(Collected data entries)
>>>

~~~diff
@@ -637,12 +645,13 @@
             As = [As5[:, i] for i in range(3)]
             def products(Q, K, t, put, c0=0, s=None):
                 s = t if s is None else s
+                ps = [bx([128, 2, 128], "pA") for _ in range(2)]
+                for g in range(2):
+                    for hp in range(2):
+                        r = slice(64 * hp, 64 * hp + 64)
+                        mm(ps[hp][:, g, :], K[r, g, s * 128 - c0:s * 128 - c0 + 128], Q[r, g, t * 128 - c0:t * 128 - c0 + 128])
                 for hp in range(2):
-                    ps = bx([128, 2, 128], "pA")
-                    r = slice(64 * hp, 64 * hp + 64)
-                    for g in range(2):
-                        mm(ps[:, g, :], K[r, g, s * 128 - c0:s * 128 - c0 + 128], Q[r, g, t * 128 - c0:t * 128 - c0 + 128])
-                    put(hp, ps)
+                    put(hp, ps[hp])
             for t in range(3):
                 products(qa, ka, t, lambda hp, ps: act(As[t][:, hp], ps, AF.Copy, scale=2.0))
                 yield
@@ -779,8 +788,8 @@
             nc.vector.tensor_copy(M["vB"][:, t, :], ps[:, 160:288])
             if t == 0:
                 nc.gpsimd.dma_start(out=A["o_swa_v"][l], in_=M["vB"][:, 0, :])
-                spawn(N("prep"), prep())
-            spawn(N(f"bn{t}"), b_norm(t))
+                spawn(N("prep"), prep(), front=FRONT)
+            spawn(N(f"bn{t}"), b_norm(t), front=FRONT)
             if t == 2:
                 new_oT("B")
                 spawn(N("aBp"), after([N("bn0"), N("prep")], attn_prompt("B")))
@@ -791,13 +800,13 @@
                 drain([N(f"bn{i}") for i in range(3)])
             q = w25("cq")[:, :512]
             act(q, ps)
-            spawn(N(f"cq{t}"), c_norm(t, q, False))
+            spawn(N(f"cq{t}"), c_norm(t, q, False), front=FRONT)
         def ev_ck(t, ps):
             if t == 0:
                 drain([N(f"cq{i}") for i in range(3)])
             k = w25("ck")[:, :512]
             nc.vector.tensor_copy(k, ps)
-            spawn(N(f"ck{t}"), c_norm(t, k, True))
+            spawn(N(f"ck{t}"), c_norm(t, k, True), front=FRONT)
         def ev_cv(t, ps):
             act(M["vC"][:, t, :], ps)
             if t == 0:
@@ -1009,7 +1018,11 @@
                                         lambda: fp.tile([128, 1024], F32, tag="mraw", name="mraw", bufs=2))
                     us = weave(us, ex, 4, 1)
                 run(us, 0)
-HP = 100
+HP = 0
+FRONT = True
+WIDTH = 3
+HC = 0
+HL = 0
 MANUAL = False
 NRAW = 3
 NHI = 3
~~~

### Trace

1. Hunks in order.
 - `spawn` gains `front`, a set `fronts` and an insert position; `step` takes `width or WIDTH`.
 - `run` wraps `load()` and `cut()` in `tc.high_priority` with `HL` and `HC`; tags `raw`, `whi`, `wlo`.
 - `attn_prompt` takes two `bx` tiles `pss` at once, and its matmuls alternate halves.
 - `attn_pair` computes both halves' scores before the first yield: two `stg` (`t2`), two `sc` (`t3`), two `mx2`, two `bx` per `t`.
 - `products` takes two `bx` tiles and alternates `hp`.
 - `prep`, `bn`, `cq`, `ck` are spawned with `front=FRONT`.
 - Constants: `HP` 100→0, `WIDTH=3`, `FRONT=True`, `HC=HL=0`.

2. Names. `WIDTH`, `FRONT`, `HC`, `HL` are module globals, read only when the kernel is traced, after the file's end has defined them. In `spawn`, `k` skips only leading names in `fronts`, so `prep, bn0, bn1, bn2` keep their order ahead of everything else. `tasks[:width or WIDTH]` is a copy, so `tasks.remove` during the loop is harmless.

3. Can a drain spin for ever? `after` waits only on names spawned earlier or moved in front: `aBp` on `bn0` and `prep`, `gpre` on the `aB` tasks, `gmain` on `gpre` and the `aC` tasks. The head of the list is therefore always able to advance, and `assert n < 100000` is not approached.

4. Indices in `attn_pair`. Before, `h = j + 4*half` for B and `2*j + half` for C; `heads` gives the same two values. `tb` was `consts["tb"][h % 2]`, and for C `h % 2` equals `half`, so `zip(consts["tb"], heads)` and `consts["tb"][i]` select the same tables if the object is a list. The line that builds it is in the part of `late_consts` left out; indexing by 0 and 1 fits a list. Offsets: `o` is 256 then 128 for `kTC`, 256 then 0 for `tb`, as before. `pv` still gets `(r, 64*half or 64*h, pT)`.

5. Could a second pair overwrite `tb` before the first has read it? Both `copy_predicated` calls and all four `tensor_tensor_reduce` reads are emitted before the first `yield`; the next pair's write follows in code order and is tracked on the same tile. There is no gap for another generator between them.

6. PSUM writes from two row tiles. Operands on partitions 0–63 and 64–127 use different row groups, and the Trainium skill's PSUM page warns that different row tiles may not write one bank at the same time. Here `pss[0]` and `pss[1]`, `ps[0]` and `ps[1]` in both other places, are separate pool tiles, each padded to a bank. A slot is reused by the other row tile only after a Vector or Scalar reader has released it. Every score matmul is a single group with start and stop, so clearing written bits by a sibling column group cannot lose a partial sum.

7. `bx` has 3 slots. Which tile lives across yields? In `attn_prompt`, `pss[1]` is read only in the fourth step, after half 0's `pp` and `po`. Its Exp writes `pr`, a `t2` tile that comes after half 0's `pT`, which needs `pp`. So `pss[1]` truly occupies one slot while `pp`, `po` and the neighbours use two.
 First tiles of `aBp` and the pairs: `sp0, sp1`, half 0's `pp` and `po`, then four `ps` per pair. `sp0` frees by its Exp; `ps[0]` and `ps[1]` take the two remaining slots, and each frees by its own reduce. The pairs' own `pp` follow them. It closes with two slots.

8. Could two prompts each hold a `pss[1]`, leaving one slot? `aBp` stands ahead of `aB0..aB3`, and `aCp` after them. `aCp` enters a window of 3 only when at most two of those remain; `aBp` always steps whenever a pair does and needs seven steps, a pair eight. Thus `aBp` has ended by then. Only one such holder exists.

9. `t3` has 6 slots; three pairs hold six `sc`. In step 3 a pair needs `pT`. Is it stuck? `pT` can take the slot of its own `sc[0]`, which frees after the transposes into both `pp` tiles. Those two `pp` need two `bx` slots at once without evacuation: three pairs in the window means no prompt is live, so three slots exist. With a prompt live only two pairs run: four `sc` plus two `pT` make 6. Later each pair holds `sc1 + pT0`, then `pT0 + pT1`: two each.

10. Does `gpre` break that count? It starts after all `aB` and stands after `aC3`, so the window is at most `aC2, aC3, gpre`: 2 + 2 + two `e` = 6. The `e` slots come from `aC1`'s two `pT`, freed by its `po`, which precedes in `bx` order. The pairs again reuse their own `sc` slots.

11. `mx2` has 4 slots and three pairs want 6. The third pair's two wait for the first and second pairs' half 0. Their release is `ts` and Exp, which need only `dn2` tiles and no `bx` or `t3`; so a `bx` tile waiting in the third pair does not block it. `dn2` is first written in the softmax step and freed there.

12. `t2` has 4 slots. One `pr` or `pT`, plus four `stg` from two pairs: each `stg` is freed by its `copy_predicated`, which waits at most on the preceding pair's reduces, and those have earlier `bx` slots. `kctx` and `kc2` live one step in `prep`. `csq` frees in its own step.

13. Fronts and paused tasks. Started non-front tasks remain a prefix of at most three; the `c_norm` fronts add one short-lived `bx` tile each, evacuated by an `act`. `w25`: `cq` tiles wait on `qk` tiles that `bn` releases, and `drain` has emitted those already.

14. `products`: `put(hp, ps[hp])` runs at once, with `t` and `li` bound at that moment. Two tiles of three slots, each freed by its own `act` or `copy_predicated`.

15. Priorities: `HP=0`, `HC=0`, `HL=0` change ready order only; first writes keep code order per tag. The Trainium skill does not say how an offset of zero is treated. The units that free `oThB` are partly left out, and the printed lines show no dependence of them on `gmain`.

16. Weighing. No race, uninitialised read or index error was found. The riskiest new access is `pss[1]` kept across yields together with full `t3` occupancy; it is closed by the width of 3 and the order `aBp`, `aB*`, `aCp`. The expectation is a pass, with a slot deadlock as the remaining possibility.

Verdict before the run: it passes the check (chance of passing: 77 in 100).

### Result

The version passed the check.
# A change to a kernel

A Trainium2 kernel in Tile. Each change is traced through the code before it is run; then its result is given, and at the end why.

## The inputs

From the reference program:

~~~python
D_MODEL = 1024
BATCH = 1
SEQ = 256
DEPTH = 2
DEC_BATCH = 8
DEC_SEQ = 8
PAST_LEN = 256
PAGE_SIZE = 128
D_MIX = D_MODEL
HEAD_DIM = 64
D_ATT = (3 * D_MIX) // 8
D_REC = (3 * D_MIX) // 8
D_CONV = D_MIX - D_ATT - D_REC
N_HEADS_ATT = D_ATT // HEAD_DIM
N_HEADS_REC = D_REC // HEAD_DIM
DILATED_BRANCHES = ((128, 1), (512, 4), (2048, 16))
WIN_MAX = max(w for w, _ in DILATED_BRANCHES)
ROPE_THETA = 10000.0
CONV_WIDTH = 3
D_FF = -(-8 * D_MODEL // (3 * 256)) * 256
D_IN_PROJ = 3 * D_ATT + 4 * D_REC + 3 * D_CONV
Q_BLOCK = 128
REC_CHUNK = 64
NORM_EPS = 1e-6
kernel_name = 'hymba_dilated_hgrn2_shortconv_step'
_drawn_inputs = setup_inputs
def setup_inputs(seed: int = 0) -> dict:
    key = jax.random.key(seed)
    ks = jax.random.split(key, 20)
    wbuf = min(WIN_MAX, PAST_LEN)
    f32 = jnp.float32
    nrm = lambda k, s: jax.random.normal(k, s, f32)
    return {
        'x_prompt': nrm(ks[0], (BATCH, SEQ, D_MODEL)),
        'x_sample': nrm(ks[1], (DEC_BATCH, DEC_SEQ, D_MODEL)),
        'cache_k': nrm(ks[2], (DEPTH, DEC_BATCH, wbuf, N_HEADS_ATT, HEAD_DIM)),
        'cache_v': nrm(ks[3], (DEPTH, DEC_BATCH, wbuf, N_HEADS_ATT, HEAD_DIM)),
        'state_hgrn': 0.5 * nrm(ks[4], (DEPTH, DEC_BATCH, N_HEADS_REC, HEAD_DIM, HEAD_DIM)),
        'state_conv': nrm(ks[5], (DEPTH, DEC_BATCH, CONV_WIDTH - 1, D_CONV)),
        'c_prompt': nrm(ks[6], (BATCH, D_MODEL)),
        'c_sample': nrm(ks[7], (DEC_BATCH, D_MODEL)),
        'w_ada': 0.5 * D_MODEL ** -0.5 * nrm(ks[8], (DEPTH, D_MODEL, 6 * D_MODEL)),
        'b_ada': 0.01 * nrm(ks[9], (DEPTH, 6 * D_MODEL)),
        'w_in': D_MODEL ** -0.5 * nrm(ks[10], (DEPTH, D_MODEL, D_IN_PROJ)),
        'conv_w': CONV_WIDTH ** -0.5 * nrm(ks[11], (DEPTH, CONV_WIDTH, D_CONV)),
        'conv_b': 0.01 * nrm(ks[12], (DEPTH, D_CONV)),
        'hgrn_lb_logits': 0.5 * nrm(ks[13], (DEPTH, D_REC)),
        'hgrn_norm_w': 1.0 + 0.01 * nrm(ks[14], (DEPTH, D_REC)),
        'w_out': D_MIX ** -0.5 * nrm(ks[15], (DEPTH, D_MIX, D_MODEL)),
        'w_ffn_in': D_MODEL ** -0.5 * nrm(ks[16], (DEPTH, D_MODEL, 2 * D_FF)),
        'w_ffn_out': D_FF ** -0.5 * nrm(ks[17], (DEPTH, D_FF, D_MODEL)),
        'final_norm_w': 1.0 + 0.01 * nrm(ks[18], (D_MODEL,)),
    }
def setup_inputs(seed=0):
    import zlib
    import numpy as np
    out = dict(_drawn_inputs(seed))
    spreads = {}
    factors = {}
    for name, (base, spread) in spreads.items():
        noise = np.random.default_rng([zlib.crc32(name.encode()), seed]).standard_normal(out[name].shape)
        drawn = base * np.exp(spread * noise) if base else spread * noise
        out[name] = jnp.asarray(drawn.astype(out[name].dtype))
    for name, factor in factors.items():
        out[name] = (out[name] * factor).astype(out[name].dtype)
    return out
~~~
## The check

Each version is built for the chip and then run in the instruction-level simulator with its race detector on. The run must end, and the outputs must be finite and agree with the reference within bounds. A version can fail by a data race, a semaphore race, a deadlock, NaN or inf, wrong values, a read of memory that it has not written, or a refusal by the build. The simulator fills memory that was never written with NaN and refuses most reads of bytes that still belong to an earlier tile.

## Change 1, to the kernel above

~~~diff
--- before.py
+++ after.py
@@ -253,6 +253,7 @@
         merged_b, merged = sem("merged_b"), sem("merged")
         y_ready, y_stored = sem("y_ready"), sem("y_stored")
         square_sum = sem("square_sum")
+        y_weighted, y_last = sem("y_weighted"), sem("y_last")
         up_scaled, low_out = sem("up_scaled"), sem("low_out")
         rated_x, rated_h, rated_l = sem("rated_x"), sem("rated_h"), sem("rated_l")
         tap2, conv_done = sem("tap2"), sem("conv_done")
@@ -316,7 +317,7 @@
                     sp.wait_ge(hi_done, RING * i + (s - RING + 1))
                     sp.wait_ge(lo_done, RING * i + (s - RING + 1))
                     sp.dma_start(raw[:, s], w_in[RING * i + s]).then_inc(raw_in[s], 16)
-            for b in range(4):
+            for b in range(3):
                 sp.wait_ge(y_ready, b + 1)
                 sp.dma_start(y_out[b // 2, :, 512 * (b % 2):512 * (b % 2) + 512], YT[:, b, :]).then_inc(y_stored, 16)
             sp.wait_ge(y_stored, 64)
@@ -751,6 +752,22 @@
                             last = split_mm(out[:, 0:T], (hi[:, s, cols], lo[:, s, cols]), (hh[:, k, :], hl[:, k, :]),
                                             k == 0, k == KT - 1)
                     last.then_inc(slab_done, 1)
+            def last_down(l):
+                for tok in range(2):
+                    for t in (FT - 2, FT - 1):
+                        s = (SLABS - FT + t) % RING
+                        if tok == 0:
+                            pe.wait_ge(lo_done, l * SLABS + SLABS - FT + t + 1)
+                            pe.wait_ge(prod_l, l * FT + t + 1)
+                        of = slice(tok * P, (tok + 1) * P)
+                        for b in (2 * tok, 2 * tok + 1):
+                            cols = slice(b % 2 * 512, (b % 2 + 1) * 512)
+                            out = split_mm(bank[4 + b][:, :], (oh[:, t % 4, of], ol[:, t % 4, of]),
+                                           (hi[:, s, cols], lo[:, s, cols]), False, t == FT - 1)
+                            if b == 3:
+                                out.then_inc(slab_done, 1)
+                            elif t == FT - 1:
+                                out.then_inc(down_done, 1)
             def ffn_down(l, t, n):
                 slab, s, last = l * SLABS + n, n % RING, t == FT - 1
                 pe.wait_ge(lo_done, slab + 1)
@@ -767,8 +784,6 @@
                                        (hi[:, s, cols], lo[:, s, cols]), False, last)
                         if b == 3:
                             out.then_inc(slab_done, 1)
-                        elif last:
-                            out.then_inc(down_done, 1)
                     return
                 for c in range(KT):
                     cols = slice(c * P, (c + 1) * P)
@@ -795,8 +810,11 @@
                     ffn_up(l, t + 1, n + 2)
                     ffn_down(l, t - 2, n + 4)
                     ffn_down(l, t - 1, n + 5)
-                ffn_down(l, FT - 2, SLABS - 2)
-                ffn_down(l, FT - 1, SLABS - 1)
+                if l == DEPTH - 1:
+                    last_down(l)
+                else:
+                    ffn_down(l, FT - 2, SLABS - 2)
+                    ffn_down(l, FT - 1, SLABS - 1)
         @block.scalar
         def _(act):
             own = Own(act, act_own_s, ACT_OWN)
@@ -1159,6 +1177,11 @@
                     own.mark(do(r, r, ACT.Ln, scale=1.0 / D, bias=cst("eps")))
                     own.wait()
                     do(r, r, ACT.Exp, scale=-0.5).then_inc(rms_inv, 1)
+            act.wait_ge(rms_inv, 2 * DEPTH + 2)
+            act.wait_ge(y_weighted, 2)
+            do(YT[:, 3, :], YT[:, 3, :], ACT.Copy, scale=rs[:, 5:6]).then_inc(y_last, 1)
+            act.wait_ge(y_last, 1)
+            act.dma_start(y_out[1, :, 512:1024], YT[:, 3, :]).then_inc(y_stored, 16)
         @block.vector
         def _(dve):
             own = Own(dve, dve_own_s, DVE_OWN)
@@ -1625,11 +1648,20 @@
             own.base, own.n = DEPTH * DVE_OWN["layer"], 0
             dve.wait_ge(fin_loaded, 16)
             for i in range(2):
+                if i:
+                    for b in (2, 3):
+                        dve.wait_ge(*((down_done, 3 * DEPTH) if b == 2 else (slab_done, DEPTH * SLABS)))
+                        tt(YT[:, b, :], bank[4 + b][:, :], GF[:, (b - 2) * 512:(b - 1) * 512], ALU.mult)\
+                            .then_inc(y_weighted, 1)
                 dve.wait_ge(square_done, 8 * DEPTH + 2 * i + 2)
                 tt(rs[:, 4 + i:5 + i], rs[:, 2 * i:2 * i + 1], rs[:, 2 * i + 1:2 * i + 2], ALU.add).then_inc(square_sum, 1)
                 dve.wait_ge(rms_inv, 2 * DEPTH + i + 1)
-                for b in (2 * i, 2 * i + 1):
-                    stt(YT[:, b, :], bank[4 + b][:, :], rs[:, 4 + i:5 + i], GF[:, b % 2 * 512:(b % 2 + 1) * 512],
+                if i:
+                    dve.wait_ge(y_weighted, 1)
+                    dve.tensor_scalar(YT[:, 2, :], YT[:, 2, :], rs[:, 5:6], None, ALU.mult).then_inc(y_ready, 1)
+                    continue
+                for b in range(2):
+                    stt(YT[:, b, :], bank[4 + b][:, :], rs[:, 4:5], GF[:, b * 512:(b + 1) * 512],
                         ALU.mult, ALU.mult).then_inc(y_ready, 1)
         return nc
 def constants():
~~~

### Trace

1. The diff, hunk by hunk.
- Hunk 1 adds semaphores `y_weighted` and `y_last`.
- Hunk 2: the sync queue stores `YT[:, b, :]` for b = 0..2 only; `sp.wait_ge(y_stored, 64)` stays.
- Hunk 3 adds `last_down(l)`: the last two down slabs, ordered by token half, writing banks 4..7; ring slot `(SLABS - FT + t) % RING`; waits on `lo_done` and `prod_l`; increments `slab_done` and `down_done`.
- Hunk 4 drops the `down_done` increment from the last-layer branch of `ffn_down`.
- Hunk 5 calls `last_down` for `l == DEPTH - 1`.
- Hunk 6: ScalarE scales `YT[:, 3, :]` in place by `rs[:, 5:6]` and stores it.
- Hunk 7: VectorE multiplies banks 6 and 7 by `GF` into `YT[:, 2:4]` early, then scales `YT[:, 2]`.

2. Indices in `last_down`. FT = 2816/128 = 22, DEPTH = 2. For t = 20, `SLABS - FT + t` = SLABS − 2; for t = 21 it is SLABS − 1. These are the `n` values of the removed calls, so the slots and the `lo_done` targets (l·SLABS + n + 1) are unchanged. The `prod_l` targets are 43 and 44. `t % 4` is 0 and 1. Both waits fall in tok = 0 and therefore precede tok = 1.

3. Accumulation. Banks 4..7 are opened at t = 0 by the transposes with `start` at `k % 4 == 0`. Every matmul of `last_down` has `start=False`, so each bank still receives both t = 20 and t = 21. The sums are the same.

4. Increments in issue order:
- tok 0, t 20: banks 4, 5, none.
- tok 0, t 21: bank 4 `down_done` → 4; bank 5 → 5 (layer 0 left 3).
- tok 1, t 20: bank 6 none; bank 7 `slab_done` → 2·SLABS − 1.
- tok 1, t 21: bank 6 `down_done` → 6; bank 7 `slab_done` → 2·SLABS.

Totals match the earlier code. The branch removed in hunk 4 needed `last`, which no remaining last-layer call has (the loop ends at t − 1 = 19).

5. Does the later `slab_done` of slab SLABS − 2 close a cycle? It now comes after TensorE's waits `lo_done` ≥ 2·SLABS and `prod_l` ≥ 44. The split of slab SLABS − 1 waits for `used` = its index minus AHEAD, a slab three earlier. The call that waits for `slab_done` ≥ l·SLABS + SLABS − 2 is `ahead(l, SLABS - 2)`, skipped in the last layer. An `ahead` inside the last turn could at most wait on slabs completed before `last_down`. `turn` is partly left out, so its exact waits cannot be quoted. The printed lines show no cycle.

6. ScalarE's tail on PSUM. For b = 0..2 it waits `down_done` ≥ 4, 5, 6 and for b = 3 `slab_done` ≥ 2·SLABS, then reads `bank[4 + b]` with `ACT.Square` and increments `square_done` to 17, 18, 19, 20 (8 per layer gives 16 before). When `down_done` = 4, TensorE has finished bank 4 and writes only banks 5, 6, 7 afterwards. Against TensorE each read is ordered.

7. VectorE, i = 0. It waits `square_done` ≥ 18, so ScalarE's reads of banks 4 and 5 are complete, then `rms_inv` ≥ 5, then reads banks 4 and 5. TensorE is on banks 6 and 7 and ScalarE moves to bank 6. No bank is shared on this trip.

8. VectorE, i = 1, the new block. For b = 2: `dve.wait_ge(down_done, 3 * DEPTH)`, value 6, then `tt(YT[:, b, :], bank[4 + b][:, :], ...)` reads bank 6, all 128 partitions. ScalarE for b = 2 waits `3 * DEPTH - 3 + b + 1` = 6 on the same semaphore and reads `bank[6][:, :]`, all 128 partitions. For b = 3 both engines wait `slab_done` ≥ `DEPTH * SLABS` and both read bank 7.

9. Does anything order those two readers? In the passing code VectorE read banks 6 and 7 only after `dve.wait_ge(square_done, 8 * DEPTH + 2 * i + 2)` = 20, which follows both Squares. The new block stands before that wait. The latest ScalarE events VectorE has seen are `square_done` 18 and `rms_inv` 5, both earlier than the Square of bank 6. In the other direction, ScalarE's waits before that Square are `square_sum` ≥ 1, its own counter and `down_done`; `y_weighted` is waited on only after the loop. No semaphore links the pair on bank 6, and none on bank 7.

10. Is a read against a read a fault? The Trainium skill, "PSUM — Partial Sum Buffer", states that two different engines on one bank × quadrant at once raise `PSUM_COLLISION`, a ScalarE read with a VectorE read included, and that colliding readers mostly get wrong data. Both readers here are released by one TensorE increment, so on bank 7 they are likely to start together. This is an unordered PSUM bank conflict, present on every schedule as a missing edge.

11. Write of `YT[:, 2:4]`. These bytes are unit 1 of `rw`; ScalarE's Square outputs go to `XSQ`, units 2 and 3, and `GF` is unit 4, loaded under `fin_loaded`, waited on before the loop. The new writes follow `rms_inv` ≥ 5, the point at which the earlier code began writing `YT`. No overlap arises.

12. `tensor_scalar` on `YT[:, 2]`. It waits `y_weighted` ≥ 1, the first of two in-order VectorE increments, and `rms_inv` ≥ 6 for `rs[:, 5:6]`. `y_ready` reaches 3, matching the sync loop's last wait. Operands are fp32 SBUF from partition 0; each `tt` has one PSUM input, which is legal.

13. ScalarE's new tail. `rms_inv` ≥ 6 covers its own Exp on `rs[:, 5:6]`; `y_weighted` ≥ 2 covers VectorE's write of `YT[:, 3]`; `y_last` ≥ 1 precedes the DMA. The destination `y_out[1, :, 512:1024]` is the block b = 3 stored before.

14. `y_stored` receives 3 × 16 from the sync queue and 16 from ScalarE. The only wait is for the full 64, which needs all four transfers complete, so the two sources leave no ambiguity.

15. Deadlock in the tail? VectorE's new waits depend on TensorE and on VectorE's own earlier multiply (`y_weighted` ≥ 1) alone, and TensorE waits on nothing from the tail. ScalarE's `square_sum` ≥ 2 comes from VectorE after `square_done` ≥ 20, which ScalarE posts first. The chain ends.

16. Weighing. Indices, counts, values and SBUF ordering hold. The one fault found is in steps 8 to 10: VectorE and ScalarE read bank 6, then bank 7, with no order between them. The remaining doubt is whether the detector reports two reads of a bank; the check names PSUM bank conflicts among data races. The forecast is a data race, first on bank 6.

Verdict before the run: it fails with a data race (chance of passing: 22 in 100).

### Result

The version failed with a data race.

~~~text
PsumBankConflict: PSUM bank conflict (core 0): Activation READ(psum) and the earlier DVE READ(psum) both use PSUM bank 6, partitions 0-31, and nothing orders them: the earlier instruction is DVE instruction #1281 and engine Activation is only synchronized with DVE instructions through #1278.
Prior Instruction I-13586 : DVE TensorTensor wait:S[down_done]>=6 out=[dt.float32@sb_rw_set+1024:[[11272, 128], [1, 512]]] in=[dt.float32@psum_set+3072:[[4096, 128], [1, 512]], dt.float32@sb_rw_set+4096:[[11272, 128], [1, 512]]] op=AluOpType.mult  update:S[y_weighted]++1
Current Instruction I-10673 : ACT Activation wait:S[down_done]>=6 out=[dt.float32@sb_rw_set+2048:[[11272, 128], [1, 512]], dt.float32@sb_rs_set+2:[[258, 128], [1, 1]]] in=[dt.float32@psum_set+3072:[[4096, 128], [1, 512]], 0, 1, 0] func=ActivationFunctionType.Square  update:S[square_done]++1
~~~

<<<

▸ YOUR OBJECTIVE
Write out exactly the lines above between the line with "6. PSUM writes" and the line with "has 6 slots;", inclusive, and nothing beyond them.

▸ RESPONSE
6. PSUM writes from two row tiles. Operands on partitions 0–63 and 64–127 use different row groups, and the Trainium skill's PSUM page warns that different row tiles may not write one bank at the same time. Here `pss[0]` and `pss[1]`, `ps[0]` and `ps[1]` in both other places, are separate pool tiles, each padded to a bank. A slot is reused by the other row tile only after a Vector or Scalar reader has released it. Every score matmul is a single group with start and stop, so clearing written bits by a sibling column group cannot lose a partial sum.

7. `bx` has 3 slots. Which tile lives across yields? In `attn_prompt`, `pss[1]` is read only in the fourth step, after half 0's `pp` and `po`. Its Exp writes `pr`, a `t2` tile that comes after half 0's `pT`, which needs `pp`. So `pss[1]` truly occupies one slot while `pp`, `po` and the neighbours use two.
 First tiles of `aBp` and the pairs: `sp0, sp1`, half 0's `pp` and `po`, then four `ps` per pair. `sp0` frees by its Exp; `ps[0]` and `ps[1]` take the two remaining slots, and each frees by its own reduce. The pairs' own `pp` follow them. It closes with two slots.

8. Could two prompts each hold a `pss[1]`, leaving one slot? `aBp` stands ahead of `aB0..aB3`, and `aCp` after them. `aCp` enters a window of 3 only when at most two of those remain; `aBp` always steps whenever a pair does and needs seven steps, a pair eight. Thus `aBp` has ended by then. Only one such holder exists.

9. `t3` has 6 slots; three pairs hold six `sc`. In step 3 a pair needs `pT`. Is it stuck? `pT` can take the slot of its own `sc[0]`, which frees after the transposes into both `pp` tiles. Those two `pp` need two `bx` slots at once without evacuation: three pairs in the window means no prompt is live, so three slots exist. With a prompt live only two pairs run: four `sc` plus two `pT` make 6. Later each pair holds `sc1 + pT0`, then `pT0 + pT1`: two each.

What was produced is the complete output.